Task instructions ->
Give again, word for word, every line in the entries below from the line with "- Trip k=3: G" up to and including the line with "7. whi/wlo, four", and no other line.

Given entries ->
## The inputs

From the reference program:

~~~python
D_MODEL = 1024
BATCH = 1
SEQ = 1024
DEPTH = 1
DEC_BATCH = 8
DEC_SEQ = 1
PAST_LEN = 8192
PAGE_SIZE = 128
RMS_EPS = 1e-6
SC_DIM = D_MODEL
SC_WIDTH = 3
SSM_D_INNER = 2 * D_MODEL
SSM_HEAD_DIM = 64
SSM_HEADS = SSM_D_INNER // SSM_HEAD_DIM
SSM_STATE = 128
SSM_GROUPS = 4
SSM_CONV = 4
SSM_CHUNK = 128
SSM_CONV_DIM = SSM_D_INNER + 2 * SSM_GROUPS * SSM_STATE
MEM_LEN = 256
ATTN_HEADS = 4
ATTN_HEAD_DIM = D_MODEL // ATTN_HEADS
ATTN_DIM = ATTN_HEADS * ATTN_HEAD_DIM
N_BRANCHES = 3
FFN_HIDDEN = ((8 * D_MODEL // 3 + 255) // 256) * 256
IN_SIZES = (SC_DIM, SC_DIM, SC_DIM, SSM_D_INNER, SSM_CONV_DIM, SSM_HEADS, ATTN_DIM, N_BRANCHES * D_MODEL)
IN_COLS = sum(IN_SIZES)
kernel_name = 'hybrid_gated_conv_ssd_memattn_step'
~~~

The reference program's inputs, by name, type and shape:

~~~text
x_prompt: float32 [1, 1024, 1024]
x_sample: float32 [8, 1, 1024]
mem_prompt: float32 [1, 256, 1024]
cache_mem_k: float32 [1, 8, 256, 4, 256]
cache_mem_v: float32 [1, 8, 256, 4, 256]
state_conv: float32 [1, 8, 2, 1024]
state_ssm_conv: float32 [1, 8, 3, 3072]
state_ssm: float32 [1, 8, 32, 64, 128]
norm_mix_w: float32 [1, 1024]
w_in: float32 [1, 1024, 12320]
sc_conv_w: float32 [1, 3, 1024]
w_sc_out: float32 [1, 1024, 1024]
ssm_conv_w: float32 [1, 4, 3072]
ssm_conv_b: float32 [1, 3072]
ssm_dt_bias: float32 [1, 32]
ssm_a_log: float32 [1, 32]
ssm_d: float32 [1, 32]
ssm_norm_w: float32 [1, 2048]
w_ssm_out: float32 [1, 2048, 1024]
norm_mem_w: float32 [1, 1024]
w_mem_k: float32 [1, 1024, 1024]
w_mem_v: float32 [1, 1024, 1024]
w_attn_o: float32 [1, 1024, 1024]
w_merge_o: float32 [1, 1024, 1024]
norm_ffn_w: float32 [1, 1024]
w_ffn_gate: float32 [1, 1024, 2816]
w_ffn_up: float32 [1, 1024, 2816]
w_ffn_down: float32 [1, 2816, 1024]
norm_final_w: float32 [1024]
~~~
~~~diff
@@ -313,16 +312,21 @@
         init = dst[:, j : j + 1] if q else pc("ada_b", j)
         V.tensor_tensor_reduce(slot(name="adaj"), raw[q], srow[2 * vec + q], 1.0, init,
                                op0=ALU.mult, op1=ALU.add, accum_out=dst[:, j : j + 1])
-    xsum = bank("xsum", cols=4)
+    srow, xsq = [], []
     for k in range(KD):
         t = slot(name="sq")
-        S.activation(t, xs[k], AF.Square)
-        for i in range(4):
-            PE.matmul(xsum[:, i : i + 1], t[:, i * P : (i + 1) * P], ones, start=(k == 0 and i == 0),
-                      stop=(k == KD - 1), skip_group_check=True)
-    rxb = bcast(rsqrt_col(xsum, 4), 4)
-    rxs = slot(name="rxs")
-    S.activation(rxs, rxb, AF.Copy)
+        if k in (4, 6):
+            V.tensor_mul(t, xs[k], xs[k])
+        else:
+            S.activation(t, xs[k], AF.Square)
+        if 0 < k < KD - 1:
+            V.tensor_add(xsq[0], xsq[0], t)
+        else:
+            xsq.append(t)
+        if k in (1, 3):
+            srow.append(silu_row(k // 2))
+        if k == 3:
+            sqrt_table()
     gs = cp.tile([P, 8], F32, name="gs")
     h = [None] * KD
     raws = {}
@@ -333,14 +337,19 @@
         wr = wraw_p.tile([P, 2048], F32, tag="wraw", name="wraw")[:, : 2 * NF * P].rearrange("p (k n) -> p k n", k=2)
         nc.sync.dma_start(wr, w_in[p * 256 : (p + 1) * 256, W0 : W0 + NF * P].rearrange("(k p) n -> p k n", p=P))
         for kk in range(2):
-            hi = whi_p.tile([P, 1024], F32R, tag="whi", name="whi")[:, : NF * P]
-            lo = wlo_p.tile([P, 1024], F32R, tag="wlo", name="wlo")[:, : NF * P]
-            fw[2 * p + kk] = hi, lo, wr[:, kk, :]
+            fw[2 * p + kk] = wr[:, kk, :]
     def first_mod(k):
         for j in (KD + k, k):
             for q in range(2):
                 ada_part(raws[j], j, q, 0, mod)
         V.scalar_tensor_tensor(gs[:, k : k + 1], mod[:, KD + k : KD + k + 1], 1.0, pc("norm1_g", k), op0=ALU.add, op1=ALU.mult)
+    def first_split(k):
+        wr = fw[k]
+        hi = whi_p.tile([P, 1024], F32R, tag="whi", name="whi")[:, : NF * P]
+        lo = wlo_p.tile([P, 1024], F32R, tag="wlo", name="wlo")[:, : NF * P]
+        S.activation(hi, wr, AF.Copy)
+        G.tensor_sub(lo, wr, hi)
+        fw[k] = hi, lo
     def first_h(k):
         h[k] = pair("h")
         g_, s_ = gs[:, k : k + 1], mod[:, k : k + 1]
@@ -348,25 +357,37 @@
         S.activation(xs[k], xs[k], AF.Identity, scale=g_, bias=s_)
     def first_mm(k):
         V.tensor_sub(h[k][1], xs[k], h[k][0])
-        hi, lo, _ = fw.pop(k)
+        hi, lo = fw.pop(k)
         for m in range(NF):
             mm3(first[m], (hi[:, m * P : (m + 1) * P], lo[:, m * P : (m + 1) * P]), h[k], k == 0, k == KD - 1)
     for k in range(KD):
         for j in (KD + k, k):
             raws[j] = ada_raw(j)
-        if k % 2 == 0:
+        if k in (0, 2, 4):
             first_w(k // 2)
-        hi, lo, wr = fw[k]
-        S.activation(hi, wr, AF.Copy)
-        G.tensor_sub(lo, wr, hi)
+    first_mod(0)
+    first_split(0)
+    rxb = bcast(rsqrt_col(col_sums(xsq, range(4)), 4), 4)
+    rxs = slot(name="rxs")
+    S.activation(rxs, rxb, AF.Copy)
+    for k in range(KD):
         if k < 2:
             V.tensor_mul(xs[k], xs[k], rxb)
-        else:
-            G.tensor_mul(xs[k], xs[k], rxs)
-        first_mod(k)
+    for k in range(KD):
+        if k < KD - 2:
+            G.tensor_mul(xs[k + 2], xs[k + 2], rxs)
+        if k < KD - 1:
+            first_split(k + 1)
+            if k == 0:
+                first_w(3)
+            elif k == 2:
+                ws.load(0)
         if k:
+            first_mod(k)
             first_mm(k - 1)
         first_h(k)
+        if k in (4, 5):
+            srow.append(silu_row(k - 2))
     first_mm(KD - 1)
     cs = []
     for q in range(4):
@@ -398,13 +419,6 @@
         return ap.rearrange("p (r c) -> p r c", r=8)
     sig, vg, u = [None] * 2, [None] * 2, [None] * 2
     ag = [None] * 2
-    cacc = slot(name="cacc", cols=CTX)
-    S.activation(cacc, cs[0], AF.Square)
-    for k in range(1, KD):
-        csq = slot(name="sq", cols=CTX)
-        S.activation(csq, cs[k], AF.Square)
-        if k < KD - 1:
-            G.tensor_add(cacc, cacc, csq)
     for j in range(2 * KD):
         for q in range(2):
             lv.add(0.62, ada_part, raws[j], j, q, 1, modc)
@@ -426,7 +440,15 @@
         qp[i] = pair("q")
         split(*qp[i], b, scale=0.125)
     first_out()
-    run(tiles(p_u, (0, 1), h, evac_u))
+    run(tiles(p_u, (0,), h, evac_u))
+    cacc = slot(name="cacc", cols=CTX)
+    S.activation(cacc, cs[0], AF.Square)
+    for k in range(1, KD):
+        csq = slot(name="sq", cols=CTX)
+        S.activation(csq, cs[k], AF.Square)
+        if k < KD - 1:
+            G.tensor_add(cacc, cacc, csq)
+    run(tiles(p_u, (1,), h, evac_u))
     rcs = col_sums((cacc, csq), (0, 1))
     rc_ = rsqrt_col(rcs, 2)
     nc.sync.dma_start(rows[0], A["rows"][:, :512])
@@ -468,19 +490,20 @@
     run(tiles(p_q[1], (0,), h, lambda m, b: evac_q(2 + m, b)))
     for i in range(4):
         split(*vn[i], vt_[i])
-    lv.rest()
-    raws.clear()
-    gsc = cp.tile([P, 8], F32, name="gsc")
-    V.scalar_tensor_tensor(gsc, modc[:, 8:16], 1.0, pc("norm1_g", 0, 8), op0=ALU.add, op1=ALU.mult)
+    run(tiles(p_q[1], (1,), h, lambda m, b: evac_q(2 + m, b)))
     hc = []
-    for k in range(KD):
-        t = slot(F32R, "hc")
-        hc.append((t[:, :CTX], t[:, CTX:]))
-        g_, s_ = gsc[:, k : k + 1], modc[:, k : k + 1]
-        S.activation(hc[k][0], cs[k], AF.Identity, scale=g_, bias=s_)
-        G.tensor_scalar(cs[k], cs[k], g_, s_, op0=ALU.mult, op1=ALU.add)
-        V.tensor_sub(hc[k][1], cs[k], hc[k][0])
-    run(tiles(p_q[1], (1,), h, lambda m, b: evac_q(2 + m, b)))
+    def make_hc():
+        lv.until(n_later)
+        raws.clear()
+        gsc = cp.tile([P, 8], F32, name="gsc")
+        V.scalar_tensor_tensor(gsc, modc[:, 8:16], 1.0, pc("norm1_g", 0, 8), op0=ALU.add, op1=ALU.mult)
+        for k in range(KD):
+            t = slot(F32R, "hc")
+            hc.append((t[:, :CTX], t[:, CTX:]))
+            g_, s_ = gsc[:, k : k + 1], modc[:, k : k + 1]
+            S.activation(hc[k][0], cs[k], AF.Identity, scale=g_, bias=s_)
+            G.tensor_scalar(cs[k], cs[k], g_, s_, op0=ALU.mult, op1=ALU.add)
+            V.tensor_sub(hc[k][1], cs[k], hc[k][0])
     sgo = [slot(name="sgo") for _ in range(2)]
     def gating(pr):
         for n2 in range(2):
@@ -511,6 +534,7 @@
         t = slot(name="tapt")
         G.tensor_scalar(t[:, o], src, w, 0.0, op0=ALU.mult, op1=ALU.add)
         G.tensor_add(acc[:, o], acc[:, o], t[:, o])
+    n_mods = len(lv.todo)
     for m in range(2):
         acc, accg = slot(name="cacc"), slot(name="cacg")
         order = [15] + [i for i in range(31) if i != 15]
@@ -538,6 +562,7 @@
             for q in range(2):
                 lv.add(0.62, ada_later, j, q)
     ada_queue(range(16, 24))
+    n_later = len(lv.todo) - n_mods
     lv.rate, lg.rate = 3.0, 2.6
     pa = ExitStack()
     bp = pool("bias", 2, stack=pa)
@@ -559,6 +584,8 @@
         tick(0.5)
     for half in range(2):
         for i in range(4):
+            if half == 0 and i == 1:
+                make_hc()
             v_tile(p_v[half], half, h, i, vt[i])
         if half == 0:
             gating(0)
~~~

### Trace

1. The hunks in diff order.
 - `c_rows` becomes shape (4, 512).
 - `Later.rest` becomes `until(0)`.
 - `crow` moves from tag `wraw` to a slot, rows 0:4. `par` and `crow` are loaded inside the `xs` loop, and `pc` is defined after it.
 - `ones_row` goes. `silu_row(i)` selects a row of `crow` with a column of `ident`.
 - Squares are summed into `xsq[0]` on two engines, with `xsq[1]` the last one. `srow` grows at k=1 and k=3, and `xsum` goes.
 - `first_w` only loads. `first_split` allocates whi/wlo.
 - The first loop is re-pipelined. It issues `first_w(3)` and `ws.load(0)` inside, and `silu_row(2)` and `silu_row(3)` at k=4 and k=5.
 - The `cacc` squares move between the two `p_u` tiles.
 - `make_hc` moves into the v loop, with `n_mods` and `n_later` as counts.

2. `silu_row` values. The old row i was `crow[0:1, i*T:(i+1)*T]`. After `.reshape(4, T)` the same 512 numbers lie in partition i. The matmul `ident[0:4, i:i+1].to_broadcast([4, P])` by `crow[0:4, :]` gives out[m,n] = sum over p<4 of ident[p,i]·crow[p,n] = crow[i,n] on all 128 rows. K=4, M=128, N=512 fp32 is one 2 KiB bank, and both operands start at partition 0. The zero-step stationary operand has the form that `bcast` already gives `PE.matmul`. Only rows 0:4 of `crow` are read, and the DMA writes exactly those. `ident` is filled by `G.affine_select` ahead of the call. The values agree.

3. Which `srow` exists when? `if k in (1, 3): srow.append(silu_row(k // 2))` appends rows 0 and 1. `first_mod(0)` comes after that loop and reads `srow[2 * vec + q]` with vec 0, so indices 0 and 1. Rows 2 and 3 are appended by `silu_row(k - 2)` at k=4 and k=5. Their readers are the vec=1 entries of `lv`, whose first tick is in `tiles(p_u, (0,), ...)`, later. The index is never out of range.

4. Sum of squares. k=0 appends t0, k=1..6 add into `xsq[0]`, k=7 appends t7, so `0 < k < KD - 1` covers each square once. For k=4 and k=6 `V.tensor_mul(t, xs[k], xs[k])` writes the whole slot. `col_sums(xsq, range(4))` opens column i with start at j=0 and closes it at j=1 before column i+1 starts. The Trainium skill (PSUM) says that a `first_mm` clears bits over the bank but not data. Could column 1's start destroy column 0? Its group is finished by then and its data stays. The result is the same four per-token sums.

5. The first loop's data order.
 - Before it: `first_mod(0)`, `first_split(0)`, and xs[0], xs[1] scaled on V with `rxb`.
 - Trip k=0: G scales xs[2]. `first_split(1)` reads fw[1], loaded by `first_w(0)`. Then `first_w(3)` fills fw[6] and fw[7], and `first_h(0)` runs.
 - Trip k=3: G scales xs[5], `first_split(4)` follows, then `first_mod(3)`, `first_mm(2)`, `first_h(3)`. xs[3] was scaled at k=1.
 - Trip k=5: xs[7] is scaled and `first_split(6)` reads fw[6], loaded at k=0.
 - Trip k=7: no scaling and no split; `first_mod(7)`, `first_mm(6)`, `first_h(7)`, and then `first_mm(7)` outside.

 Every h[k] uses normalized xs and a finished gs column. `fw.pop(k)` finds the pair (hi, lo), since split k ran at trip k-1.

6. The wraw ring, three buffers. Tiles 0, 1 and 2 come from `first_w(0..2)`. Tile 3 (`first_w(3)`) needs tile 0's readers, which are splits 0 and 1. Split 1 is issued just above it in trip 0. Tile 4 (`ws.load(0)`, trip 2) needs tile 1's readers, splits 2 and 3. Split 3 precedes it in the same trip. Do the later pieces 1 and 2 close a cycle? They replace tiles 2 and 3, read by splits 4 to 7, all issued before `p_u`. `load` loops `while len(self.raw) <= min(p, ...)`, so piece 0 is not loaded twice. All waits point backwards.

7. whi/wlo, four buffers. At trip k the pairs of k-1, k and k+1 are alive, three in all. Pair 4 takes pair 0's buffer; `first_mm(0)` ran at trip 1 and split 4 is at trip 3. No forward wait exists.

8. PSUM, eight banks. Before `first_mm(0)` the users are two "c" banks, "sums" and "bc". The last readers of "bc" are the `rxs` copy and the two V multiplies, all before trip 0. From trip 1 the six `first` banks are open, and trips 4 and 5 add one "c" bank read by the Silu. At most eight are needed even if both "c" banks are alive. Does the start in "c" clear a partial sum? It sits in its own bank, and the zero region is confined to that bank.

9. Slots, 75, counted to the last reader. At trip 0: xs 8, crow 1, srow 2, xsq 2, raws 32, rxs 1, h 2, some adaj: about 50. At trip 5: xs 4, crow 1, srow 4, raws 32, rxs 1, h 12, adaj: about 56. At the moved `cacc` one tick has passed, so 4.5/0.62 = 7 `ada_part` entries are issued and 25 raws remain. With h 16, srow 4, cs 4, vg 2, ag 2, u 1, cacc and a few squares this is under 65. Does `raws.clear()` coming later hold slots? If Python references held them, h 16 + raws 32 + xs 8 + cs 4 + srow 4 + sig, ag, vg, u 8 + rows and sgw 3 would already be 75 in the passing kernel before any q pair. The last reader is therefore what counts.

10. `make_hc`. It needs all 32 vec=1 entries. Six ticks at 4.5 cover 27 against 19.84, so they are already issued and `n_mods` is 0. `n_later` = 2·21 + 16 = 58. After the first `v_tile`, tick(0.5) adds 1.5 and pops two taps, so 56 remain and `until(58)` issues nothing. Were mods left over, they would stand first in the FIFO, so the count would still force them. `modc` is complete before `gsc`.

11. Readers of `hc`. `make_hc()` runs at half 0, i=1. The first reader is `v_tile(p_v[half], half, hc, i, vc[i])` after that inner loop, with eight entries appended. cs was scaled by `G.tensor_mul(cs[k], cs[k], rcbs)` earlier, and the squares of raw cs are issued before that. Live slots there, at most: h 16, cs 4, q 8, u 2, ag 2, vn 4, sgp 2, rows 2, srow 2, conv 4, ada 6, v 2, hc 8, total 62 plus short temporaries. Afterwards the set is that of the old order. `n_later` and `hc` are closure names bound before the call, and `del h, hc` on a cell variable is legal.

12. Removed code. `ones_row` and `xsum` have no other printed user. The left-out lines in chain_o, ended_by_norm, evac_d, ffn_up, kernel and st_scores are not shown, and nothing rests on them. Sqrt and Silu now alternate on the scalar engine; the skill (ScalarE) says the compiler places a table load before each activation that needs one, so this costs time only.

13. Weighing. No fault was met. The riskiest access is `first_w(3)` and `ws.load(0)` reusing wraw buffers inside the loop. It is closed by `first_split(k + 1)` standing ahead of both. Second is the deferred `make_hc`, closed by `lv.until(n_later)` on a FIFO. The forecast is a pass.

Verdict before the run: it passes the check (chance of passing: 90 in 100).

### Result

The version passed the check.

Expected output ->
 - Trip k=3: G scales xs[5], `first_split(4)` follows, then `first_mod(3)`, `first_mm(2)`, `first_h(3)`. xs[3] was scaled at k=1.
 - Trip k=5: xs[7] is scaled and `first_split(6)` reads fw[6], loaded at k=0.
 - Trip k=7: no scaling and no split; `first_mod(7)`, `first_mm(6)`, `first_h(7)`, and then `first_mm(7)` outside.

 Every h[k] uses normalized xs and a finished gs column. `fw.pop(k)` finds the pair (hi, lo), since split k ran at trip k-1.

6. The wraw ring, three buffers. Tiles 0, 1 and 2 come from `first_w(0..2)`. Tile 3 (`first_w(3)`) needs tile 0's readers, which are splits 0 and 1. Split 1 is issued just above it in trip 0. Tile 4 (`ws.load(0)`, trip 2) needs tile 1's readers, splits 2 and 3. Split 3 precedes it in the same trip. Do the later pieces 1 and 2 close a cycle? They replace tiles 2 and 3, read by splits 4 to 7, all issued before `p_u`. `load` loops `while len(self.raw) <= min(p, ...)`, so piece 0 is not loaded twice. All waits point backwards.

7. whi/wlo, four buffers. At trip k the pairs of k-1, k and k+1 are alive, three in all. Pair 4 takes pair 0's buffer; `first_mm(0)` ran at trip 1 and split 4 is at trip 3. No forward wait exists.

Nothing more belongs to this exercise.